[Records supplied]:
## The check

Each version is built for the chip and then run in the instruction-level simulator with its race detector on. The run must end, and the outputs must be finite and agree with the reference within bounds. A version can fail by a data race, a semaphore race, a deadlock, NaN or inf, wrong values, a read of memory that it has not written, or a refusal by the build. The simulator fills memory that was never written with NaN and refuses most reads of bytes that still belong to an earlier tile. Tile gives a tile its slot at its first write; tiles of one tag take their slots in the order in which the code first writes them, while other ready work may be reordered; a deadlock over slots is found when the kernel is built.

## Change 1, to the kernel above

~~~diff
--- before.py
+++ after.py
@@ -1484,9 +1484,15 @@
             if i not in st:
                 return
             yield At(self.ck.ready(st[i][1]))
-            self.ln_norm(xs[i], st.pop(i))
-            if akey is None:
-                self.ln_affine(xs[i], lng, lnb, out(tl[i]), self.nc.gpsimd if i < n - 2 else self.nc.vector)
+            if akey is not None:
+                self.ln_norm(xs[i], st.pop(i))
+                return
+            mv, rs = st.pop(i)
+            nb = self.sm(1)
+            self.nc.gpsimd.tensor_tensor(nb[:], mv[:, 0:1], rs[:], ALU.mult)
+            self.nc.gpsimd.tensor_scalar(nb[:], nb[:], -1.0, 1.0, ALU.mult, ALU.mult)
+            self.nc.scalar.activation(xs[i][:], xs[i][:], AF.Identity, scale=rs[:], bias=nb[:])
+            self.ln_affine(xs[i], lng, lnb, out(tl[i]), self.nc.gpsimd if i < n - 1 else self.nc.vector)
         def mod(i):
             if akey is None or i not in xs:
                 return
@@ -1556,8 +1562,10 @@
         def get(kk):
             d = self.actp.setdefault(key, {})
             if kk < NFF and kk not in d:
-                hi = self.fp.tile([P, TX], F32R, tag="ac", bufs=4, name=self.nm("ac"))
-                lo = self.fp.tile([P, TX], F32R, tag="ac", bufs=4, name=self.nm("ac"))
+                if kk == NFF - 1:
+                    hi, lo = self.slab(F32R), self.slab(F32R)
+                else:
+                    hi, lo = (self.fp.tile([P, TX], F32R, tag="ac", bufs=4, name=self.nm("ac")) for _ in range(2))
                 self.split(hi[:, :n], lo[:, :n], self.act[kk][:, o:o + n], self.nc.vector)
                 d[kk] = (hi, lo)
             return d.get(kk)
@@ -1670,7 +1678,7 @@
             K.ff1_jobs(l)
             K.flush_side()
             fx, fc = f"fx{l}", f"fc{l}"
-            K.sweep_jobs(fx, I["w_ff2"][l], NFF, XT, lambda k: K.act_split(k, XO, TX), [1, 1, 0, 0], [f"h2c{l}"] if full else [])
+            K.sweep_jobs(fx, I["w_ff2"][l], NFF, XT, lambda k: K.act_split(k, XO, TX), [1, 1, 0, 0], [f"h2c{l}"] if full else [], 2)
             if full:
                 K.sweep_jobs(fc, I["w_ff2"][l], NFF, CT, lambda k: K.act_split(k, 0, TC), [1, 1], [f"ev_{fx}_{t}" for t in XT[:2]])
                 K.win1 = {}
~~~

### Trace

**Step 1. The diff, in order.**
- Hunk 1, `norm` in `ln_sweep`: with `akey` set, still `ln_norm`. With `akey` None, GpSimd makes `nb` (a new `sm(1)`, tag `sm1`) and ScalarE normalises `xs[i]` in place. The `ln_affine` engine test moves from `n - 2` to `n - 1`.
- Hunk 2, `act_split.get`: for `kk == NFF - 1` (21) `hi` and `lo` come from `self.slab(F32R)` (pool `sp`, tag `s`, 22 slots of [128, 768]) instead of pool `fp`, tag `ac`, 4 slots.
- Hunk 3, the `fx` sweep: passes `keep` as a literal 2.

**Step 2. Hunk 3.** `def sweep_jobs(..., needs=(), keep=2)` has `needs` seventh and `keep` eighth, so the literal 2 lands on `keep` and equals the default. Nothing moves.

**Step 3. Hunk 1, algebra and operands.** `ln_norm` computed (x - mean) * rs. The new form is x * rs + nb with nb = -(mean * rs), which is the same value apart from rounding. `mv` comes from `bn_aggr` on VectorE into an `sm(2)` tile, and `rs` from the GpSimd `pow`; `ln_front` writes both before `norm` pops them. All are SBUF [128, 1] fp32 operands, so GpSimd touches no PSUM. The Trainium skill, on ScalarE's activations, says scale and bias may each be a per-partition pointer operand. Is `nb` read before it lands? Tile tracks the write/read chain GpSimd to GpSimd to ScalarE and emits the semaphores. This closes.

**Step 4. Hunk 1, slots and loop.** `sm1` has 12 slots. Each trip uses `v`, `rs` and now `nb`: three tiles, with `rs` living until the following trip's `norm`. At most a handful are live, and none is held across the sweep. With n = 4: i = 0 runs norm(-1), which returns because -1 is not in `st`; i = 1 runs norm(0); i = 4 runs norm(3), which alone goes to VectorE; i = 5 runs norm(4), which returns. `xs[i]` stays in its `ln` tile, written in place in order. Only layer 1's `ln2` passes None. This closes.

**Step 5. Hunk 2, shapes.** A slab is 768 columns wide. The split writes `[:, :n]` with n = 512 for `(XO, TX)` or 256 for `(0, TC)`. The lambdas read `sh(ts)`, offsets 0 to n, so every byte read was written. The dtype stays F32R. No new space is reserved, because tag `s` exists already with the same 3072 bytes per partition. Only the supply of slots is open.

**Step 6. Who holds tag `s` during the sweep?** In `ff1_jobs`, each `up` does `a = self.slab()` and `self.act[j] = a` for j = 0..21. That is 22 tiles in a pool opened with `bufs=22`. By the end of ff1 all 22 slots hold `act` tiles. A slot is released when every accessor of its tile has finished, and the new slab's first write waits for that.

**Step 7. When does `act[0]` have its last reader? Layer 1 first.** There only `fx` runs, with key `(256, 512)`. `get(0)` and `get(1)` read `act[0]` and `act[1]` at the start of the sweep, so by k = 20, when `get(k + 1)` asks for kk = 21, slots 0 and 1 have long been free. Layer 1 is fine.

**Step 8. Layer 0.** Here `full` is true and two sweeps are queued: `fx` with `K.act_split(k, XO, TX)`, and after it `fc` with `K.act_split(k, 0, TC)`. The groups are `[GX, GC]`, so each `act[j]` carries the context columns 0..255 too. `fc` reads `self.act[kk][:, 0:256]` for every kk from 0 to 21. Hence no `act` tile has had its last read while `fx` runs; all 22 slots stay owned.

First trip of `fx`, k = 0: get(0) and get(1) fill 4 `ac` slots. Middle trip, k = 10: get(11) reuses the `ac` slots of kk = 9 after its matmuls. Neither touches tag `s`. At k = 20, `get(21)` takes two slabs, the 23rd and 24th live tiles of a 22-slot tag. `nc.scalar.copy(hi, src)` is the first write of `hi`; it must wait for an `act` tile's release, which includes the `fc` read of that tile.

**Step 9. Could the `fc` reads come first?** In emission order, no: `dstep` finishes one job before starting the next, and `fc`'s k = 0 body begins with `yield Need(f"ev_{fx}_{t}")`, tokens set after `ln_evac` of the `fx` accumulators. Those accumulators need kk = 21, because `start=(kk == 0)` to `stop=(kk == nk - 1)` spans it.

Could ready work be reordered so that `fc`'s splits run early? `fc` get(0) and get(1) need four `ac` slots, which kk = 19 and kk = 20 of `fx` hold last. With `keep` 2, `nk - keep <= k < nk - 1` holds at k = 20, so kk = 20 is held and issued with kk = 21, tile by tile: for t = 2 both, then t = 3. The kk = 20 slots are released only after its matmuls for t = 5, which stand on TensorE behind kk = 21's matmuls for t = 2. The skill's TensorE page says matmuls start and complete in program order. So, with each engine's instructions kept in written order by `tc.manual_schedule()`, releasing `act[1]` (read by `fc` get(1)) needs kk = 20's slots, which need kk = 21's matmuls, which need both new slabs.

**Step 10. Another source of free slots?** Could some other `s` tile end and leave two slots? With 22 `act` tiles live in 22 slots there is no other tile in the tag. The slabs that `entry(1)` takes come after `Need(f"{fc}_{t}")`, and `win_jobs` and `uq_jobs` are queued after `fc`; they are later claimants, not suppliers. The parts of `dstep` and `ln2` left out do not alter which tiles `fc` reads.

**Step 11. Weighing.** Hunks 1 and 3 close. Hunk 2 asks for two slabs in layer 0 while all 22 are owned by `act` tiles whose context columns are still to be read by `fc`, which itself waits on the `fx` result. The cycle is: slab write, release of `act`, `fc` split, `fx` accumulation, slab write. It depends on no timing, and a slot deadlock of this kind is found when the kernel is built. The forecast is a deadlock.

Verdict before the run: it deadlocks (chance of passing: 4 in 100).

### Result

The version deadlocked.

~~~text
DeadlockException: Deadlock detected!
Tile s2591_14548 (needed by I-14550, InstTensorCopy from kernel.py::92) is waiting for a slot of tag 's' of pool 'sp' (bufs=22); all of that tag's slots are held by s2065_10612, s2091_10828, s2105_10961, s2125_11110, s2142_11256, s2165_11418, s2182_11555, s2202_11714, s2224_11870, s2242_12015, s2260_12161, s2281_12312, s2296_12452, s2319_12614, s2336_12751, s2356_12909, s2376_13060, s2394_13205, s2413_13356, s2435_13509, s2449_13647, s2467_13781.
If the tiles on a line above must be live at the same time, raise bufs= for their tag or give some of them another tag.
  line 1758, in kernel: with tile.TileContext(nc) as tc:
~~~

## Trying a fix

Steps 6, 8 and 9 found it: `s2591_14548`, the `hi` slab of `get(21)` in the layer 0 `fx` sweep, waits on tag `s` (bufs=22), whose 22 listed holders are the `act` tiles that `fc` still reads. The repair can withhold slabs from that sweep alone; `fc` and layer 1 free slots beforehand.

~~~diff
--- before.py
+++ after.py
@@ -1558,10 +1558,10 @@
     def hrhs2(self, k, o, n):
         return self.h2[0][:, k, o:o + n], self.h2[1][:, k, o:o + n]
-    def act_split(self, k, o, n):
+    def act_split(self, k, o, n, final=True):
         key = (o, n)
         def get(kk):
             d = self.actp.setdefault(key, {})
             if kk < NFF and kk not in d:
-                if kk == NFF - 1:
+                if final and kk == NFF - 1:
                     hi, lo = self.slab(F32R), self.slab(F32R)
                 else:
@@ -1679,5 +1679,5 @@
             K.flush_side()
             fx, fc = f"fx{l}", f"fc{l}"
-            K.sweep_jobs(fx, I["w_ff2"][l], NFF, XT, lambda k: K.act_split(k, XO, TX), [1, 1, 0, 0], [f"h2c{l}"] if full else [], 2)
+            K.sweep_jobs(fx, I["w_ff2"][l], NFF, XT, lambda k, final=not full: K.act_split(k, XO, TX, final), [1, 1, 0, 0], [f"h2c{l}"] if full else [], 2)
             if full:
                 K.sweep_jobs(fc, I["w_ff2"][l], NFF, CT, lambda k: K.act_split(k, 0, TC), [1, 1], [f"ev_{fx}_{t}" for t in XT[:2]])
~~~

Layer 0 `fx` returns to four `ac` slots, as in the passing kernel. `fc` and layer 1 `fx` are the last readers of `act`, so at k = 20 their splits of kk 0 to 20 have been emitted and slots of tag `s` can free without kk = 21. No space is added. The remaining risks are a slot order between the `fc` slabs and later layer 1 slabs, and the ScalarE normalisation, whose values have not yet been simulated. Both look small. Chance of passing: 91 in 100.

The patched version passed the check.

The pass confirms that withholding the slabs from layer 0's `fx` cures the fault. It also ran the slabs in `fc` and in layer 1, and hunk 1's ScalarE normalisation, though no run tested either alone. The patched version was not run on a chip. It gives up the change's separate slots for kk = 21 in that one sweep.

[Action item]: In the records, how many lines include the string "final"? The answer is that number alone.

[Task response]: 3